If a line in the records below contains the word "them", return that line.

▼

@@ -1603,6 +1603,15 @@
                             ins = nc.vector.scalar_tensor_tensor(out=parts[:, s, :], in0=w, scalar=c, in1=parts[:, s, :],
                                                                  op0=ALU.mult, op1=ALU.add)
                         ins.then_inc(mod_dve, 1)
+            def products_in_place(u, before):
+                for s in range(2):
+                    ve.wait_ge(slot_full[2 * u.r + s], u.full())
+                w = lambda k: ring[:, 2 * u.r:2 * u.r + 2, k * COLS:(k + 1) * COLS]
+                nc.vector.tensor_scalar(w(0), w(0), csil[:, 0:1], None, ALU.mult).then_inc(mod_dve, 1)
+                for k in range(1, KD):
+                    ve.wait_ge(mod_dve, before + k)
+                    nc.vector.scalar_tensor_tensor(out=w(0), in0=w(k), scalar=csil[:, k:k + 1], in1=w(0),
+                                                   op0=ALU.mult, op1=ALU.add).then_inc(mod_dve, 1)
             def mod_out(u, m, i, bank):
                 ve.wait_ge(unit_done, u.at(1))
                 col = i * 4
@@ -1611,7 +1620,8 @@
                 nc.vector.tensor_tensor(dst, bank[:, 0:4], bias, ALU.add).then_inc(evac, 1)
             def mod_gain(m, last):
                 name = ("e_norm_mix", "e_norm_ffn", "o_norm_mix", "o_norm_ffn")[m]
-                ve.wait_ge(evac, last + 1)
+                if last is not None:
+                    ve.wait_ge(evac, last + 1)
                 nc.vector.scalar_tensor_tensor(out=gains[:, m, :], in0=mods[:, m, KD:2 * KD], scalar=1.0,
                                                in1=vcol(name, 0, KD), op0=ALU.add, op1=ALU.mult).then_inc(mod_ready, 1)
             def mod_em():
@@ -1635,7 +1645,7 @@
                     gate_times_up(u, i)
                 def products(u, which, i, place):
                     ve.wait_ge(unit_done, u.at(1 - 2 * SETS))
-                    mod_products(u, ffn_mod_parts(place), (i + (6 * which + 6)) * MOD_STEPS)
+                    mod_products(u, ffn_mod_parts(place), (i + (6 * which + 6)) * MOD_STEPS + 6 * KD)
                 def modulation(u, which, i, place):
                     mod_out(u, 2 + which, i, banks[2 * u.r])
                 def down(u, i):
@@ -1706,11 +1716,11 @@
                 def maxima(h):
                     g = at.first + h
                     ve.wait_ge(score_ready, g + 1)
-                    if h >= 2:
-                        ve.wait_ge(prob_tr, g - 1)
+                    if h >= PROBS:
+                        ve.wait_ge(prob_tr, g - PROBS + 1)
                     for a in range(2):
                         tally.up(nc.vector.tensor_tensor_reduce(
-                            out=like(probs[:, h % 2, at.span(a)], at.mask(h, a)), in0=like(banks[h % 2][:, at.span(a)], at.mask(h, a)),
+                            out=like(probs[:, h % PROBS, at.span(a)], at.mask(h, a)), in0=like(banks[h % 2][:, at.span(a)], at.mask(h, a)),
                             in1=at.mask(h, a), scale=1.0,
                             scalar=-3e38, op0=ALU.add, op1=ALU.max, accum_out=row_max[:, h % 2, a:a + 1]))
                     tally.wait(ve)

▲
▼

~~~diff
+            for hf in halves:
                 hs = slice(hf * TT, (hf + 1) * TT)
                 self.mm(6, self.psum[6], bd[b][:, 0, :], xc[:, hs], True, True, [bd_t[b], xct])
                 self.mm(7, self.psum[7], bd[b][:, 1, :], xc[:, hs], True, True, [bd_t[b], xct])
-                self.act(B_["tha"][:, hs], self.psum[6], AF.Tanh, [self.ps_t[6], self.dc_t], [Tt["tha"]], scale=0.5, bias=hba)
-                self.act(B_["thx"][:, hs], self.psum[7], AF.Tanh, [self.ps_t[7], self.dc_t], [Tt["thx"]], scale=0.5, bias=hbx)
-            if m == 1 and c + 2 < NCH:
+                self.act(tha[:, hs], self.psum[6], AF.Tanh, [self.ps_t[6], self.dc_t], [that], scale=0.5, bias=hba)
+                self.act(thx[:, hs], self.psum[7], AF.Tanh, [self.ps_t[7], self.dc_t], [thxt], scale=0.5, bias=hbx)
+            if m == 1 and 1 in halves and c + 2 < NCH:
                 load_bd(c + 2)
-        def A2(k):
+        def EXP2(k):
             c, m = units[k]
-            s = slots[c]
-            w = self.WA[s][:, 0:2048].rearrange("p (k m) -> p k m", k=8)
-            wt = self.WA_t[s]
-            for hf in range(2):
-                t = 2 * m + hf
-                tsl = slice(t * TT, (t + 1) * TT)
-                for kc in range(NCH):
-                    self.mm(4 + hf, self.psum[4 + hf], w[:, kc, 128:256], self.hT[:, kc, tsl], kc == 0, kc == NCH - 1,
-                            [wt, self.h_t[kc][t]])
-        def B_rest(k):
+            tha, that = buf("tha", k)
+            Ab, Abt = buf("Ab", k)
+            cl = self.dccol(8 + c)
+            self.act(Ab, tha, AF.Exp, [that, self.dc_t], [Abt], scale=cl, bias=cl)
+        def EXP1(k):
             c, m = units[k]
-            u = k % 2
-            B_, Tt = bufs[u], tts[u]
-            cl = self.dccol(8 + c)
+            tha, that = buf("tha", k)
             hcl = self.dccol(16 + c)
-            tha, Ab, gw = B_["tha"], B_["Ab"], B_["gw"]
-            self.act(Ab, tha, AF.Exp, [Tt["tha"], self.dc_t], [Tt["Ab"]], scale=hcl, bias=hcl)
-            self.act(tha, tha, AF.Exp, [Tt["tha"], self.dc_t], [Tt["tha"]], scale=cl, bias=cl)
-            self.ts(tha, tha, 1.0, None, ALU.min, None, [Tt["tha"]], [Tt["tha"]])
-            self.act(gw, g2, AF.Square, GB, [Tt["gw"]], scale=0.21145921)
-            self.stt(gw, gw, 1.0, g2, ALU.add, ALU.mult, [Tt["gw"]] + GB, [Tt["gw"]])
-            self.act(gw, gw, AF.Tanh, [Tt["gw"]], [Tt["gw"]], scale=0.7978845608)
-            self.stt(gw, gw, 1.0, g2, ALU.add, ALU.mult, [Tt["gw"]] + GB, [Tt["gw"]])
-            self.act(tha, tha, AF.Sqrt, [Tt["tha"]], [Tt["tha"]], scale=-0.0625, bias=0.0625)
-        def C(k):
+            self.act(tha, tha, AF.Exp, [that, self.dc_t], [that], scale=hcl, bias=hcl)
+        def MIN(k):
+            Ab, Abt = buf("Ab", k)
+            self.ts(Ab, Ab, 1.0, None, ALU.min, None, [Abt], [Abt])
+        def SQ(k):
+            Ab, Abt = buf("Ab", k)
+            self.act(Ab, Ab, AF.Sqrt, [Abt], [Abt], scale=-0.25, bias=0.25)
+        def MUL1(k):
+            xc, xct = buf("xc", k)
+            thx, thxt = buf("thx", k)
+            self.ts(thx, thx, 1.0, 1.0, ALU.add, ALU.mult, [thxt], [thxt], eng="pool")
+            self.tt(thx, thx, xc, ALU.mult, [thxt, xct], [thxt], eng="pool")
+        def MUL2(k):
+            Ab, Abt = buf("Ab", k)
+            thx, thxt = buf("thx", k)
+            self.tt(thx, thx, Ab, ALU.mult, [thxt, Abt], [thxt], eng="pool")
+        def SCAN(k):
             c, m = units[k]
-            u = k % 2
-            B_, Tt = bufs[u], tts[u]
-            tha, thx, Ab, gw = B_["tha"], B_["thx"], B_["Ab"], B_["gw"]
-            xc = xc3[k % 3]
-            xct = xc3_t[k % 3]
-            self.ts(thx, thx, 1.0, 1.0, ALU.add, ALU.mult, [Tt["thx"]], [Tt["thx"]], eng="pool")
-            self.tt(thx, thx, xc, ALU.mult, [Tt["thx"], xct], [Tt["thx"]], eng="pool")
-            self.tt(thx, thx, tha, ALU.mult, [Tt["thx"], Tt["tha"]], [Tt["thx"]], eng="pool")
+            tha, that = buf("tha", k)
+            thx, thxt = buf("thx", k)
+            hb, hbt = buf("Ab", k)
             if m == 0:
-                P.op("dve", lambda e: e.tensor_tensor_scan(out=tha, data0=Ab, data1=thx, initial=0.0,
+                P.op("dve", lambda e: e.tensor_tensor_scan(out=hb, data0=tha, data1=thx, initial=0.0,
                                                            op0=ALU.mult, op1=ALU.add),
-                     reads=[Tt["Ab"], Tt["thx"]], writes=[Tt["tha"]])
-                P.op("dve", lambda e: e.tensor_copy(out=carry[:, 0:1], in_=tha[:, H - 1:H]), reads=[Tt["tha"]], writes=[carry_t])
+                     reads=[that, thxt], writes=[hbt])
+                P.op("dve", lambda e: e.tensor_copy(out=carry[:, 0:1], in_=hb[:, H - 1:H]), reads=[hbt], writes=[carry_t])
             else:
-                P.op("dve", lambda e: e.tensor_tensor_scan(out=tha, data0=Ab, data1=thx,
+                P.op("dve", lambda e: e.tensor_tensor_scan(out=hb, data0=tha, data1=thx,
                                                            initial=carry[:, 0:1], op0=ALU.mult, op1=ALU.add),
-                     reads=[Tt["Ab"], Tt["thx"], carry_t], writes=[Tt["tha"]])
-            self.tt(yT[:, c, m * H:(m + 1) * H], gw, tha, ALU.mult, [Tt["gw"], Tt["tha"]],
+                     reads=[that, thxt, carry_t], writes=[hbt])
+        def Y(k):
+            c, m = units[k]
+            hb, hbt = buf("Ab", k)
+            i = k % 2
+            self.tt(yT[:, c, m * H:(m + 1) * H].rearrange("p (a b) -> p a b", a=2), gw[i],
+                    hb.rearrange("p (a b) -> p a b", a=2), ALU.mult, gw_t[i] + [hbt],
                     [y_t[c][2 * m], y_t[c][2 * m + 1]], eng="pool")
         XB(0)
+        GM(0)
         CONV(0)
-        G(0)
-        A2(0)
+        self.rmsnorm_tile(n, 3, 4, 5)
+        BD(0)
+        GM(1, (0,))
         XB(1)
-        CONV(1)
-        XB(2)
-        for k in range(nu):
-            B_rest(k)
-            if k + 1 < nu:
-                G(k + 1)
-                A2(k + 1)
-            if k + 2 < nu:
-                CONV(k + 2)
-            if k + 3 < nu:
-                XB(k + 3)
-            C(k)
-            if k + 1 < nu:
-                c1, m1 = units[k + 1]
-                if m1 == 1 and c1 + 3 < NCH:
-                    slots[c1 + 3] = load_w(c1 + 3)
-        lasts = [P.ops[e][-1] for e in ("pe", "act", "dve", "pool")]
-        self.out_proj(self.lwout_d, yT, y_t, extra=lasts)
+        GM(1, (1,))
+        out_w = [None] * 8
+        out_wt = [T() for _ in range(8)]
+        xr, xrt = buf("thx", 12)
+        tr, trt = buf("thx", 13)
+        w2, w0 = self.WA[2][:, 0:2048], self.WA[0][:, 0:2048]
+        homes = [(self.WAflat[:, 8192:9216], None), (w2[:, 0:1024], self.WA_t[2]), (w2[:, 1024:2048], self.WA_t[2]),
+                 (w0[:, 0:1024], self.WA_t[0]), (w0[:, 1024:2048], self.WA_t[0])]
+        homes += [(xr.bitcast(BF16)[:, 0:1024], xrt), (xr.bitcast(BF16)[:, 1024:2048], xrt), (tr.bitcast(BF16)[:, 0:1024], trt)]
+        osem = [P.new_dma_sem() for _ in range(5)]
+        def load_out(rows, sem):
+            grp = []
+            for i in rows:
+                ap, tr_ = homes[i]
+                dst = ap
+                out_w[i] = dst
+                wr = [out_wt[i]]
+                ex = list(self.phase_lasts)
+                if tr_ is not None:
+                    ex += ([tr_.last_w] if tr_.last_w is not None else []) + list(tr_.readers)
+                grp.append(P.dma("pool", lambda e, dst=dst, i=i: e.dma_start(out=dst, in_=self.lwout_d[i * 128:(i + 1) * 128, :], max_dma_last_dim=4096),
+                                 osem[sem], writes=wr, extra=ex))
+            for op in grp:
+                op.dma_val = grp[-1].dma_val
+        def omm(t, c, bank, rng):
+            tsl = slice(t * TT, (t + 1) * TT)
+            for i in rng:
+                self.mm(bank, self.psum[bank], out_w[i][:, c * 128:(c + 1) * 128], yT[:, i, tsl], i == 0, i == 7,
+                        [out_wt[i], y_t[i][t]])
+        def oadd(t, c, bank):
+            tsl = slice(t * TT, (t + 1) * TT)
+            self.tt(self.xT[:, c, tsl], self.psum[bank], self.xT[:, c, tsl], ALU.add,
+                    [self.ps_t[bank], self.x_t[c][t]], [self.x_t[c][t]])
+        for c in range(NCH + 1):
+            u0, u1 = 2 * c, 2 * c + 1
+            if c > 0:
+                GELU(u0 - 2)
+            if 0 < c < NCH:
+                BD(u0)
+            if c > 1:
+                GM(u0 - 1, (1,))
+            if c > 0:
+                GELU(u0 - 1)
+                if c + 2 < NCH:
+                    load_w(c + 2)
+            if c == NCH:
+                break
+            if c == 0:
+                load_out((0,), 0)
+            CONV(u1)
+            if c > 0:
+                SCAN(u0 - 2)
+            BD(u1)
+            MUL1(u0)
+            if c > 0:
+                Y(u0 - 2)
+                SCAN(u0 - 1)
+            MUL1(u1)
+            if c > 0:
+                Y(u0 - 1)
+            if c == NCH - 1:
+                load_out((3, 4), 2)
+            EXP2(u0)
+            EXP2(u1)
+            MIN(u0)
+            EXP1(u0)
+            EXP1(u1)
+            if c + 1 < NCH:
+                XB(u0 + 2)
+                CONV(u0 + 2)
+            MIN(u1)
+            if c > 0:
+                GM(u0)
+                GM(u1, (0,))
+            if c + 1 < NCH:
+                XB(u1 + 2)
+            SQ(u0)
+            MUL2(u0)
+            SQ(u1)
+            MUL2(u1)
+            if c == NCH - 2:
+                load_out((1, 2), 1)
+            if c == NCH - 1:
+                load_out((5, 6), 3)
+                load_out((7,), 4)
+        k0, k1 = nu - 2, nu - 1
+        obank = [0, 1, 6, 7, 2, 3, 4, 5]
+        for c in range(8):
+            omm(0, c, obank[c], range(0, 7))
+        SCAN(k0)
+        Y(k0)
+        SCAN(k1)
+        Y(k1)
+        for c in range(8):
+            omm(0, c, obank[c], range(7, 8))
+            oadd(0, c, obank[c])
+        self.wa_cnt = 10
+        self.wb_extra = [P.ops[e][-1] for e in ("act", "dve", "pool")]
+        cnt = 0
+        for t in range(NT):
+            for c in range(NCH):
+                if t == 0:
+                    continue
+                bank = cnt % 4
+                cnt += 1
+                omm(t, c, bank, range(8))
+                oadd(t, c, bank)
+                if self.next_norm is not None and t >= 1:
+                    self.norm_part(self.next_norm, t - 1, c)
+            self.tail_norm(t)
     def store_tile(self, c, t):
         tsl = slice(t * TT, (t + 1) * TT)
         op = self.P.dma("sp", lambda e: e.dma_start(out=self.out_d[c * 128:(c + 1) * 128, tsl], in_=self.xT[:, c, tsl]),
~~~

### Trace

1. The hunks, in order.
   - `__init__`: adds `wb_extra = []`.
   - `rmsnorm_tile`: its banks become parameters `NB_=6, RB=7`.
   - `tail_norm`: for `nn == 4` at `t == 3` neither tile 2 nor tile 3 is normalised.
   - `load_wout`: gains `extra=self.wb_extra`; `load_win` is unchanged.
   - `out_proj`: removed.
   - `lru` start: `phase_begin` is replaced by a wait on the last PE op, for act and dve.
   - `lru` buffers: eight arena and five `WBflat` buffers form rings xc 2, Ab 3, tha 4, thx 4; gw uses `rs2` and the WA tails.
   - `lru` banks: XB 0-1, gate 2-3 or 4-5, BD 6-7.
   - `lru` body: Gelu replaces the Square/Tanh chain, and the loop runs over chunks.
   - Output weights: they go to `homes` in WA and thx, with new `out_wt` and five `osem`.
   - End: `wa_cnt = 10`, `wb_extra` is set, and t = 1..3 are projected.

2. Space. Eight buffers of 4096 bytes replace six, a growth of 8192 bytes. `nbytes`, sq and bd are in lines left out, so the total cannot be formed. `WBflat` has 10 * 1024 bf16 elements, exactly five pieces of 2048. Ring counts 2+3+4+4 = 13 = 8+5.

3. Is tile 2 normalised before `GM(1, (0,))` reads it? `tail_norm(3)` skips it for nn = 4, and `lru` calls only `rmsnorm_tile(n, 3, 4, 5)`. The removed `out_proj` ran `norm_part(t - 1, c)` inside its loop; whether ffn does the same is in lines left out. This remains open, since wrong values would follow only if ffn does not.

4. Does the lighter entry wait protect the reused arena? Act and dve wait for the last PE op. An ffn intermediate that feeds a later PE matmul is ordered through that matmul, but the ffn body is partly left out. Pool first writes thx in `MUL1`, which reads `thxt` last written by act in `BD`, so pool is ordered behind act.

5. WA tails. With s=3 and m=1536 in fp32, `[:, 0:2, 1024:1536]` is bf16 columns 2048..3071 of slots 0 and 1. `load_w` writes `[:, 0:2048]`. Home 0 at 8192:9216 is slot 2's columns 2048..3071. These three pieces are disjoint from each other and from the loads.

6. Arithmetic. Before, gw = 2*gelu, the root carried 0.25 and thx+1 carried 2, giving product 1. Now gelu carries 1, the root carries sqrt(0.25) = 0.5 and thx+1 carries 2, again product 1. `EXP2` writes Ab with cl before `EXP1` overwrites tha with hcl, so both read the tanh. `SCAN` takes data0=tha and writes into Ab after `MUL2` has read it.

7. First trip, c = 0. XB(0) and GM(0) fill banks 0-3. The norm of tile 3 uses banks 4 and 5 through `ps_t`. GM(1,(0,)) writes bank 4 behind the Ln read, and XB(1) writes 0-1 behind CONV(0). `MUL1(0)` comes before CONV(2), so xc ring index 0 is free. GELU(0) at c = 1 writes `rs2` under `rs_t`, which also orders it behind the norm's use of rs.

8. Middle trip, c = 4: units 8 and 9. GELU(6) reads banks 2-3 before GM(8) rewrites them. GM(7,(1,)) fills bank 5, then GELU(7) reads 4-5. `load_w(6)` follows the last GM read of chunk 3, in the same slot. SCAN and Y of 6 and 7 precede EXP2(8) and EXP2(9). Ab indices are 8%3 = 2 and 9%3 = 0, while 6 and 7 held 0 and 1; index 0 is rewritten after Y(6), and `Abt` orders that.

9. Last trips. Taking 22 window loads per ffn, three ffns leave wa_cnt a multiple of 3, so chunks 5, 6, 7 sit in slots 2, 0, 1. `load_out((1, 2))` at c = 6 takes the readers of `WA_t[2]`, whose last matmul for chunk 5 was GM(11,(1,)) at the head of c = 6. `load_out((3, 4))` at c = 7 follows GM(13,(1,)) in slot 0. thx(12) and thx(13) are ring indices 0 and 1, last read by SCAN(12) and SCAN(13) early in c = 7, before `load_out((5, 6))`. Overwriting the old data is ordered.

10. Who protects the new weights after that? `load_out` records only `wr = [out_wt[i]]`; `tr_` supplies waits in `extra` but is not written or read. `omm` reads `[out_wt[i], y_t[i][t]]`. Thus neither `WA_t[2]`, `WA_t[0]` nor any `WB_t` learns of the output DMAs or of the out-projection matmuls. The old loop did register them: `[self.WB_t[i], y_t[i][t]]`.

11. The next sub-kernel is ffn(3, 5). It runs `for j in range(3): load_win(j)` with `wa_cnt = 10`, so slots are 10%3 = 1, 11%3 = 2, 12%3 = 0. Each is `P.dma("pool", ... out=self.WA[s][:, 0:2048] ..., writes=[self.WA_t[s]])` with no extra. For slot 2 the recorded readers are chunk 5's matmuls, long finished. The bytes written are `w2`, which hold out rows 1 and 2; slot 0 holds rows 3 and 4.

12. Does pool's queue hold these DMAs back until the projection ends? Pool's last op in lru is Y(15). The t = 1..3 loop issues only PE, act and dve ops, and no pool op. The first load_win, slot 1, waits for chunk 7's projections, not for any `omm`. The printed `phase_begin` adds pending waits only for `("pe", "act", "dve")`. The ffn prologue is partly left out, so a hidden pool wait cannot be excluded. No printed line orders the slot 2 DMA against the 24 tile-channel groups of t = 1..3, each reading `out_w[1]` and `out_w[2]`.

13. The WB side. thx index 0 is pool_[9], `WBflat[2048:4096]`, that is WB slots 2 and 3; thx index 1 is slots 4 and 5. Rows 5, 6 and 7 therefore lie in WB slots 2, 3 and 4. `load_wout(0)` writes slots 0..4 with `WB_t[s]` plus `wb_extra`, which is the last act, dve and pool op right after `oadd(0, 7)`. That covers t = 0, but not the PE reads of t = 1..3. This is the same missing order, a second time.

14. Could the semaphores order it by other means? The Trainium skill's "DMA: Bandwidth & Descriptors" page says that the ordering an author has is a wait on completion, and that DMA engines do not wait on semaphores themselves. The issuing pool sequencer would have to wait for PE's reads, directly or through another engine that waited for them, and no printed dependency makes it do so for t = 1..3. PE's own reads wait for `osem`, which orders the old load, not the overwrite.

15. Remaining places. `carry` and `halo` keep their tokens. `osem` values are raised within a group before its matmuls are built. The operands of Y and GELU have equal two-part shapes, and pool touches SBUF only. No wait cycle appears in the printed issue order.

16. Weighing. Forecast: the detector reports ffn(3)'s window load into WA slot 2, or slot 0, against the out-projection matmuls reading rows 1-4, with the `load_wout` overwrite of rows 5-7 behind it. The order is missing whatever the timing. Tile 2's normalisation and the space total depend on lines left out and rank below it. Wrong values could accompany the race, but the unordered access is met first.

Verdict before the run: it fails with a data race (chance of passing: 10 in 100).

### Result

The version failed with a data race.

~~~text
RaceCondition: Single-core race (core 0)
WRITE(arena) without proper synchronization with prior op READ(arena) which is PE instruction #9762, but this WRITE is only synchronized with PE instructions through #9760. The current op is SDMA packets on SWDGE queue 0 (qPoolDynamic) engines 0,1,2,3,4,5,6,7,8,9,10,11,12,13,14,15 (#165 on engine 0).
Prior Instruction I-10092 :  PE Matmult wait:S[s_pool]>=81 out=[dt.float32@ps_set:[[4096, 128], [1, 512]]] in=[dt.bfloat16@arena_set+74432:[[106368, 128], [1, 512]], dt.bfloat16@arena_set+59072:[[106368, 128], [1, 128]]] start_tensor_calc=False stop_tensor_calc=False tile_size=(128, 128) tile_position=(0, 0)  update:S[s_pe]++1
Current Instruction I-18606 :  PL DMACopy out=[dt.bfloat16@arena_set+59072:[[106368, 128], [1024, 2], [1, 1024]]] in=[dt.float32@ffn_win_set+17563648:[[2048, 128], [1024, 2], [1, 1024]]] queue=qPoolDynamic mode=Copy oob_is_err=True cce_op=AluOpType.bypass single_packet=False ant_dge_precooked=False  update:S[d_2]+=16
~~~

▲

• _Exercise response_
8. Middle trip, c = 4: units 8 and 9. GELU(6) reads banks 2-3 before GM(8) rewrites them. GM(7,(1,)) fills bank 5, then GELU(7) reads 4-5. `load_w(6)` follows the last GM read of chunk 3, in the same slot. SCAN and Y of 6 and 7 precede EXP2(8) and EXP2(9). Ab indices are 8%3 = 2 and 9%3 = 0, while 6 and 7 held 0 and 1; index 0 is rewritten after Y(6), and `Abt` orders that.
10. Who protects the new weights after that? `load_out` records only `wr = [out_wt[i]]`; `tr_` supplies waits in `extra` but is not written or read. `omm` reads `[out_wt[i], y_t[i][t]]`. Thus neither `WA_t[2]`, `WA_t[0]` nor any `WB_t` learns of the output DMAs or of the out-projection matmuls. The old loop did register them: `[self.WB_t[i], y_t[i][t]]`.
14. Could the semaphores order it by other means? The Trainium skill's "DMA: Bandwidth & Descriptors" page says that the ordering an author has is a wait on completion, and that DMA engines do not wait on semaphores themselves. The issuing pool sequencer would have to wait for PE's reads, directly or through another engine that waited for them, and no printed dependency makes it do so for t = 1..3. PE's own reads wait for `osem`, which orders the old load, not the overwrite.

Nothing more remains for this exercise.